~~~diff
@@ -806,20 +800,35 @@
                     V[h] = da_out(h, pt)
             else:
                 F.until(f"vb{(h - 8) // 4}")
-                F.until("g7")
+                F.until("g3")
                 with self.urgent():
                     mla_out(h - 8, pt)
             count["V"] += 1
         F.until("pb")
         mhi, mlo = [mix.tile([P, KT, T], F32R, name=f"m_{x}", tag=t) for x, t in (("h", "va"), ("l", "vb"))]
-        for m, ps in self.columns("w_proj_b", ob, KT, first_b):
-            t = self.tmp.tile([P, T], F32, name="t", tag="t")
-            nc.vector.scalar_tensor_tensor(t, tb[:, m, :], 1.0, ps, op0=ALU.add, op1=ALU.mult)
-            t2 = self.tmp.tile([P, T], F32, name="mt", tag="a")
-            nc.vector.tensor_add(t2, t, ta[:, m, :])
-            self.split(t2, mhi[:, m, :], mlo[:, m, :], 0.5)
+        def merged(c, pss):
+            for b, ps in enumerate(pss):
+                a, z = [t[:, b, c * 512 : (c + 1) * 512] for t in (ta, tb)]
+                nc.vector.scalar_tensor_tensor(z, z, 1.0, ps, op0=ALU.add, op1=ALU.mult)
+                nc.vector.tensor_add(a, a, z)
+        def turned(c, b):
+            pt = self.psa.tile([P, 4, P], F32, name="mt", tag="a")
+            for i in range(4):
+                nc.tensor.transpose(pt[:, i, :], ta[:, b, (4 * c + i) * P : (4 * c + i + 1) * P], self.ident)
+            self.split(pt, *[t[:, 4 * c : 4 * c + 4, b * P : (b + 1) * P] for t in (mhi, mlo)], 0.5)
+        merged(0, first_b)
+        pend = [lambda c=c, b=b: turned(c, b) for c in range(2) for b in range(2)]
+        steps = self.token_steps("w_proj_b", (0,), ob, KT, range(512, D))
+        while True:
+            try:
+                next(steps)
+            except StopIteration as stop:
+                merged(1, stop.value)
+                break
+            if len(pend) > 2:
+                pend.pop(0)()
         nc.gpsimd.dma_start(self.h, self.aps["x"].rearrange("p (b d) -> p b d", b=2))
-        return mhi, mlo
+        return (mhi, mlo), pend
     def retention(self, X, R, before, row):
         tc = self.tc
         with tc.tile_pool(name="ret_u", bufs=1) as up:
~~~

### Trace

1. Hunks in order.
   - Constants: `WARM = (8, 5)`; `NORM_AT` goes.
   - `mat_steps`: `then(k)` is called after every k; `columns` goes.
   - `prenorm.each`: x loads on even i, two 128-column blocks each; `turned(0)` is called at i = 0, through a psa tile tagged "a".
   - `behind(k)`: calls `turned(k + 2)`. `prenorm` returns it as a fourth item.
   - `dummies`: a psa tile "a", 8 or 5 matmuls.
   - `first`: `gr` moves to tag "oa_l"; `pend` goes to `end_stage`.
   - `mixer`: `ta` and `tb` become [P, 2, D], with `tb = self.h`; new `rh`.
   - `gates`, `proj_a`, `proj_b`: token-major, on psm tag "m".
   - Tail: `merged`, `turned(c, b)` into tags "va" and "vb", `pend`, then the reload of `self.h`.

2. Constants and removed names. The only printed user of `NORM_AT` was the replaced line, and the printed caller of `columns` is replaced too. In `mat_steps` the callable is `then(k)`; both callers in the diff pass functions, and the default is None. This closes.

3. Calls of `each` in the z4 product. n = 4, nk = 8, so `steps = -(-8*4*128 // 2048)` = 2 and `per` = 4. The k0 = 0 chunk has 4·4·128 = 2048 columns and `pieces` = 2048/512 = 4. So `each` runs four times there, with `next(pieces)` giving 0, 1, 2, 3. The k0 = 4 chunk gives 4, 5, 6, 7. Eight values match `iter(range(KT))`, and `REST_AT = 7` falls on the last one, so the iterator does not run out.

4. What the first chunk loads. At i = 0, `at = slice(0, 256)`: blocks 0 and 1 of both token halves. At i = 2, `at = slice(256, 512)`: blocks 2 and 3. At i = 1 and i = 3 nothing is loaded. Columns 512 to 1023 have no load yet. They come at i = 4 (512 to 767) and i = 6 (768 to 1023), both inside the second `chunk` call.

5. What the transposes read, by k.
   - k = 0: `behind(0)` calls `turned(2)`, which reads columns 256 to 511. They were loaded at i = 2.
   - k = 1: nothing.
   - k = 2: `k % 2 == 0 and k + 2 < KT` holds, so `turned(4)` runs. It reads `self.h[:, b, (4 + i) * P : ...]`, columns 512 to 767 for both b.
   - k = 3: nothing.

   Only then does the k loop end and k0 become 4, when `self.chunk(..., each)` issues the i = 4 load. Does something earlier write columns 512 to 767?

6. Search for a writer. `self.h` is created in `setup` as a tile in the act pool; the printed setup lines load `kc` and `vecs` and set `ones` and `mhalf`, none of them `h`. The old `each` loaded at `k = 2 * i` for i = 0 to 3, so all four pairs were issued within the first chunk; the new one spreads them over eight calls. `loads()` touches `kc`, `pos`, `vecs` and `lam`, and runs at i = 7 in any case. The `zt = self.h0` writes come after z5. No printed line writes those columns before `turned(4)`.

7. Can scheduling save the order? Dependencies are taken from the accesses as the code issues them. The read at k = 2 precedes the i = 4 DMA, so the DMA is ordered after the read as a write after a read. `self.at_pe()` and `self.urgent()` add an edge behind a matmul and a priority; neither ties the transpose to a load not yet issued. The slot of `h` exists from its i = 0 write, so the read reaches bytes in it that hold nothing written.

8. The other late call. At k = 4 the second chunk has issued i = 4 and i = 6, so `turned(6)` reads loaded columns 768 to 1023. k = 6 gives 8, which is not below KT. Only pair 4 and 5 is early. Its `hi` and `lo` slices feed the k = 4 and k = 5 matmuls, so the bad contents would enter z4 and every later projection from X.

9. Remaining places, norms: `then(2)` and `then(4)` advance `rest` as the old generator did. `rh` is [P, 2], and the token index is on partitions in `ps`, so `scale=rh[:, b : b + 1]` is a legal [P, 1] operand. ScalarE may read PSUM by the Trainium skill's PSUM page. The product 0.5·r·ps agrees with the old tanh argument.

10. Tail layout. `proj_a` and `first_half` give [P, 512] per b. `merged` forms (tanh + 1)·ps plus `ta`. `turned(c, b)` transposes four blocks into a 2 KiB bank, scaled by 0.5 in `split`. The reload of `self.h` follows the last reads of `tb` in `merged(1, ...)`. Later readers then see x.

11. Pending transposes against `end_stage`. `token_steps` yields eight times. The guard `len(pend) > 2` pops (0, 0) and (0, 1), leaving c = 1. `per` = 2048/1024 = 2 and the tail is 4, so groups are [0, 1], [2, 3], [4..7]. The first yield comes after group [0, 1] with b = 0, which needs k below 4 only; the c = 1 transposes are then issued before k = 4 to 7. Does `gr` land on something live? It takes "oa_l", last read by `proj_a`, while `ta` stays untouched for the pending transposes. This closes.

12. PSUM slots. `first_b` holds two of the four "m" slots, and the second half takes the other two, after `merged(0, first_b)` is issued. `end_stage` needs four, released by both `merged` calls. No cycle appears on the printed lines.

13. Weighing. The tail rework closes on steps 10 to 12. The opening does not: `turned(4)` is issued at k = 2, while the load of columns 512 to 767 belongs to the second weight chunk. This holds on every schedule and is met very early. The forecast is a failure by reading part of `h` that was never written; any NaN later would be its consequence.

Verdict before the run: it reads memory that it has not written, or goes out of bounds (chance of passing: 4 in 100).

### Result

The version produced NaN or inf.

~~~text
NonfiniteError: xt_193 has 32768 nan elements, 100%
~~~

**What needs to be done**.
Taking the material above, extract exactly and only the lines from the line with "or 5 matmuls." to the line with "2. Constants and", inclusive of both.

**Solution to the exercise**.
   - `dummies`: a psa tile "a", 8 or 5 matmuls.
   - `first`: `gr` moves to tag "oa_l"; `pend` goes to `end_stage`.
   - `mixer`: `ta` and `tb` become [P, 2, D], with `tb = self.h`; new `rh`.
   - `gates`, `proj_a`, `proj_b`: token-major, on psm tag "m".
   - Tail: `merged`, `turned(c, b)` into tags "va" and "vb", `pend`, then the reload of `self.h`.

2. Constants and removed names. The only printed user of `NORM_AT` was the replaced line, and the printed caller of `columns` is replaced too. In `mat_steps` the callable is `then(k)`; both callers in the diff pass functions, and the default is None. This closes.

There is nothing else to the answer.